HOW TO COMPLETE THIS TASK: Whenever a line below holds the word "spawn", count it; please give only the final number.

Records from a data source:
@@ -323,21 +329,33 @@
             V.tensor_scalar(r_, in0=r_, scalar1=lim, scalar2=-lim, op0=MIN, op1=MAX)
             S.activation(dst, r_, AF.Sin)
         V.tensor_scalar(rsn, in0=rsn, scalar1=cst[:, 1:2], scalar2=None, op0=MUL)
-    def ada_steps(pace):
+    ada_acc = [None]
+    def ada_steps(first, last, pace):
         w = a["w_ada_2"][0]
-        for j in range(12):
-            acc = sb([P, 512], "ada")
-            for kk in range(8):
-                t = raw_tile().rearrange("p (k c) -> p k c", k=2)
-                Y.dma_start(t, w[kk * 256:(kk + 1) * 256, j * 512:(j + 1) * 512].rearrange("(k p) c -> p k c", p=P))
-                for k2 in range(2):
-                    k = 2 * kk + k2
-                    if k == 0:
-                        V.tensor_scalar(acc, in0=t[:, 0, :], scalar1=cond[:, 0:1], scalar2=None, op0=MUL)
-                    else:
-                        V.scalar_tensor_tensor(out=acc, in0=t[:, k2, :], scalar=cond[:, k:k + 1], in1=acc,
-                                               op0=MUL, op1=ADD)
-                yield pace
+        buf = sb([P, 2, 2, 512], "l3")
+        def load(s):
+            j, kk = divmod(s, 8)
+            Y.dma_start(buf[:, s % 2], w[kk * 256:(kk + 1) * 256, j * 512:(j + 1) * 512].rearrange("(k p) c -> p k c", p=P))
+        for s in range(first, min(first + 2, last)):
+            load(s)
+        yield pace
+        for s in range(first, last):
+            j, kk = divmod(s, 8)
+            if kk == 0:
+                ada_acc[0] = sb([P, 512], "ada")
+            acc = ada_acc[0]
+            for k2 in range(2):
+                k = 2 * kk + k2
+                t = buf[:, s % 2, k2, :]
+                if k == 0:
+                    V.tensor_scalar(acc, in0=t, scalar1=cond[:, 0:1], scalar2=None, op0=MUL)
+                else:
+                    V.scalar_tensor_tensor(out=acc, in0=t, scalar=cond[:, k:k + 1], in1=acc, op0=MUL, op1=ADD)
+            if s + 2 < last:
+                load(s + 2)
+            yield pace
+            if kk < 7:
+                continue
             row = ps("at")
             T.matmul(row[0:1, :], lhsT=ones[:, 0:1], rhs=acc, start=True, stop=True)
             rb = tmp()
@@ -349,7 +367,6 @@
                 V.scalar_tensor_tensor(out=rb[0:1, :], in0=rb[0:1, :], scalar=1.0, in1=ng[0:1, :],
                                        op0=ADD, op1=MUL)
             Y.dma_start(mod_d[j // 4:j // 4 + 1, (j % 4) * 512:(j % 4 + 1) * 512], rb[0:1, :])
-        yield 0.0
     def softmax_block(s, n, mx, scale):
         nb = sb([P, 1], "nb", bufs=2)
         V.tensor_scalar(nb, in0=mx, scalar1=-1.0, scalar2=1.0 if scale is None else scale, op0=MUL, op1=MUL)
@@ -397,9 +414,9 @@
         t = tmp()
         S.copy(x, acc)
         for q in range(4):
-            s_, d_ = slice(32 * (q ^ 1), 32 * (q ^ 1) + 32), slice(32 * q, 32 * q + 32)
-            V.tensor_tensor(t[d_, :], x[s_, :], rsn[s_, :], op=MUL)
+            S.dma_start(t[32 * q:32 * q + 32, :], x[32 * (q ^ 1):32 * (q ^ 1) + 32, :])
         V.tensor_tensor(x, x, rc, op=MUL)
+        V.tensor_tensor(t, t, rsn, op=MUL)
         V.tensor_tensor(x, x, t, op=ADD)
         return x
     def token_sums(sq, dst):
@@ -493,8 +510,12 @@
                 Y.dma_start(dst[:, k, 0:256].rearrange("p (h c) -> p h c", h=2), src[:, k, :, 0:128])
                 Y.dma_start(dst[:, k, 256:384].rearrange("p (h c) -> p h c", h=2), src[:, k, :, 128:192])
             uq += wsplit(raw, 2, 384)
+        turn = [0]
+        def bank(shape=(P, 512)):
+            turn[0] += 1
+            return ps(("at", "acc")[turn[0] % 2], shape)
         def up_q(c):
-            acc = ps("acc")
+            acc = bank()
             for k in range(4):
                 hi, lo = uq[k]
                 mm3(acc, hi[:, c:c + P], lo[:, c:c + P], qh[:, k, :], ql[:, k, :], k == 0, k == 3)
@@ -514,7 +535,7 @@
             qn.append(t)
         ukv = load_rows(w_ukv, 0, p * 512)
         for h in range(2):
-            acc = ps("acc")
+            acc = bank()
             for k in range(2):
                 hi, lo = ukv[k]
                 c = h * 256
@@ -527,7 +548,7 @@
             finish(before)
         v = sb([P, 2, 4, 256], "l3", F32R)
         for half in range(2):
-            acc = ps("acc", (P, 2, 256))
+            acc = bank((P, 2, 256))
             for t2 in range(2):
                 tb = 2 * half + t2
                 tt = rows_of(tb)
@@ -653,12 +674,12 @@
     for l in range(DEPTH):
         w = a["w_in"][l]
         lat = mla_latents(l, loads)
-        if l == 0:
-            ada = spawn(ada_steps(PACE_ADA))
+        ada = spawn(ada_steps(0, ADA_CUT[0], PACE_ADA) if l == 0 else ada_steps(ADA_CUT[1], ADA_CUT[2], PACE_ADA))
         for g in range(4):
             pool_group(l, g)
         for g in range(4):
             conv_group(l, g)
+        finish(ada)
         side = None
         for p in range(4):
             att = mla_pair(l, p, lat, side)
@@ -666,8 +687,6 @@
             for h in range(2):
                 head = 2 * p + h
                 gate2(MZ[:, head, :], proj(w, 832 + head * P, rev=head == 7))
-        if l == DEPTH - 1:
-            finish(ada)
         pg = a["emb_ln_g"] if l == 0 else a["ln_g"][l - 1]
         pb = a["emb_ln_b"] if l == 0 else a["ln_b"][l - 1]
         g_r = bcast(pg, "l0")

COMPLETED TASK: 2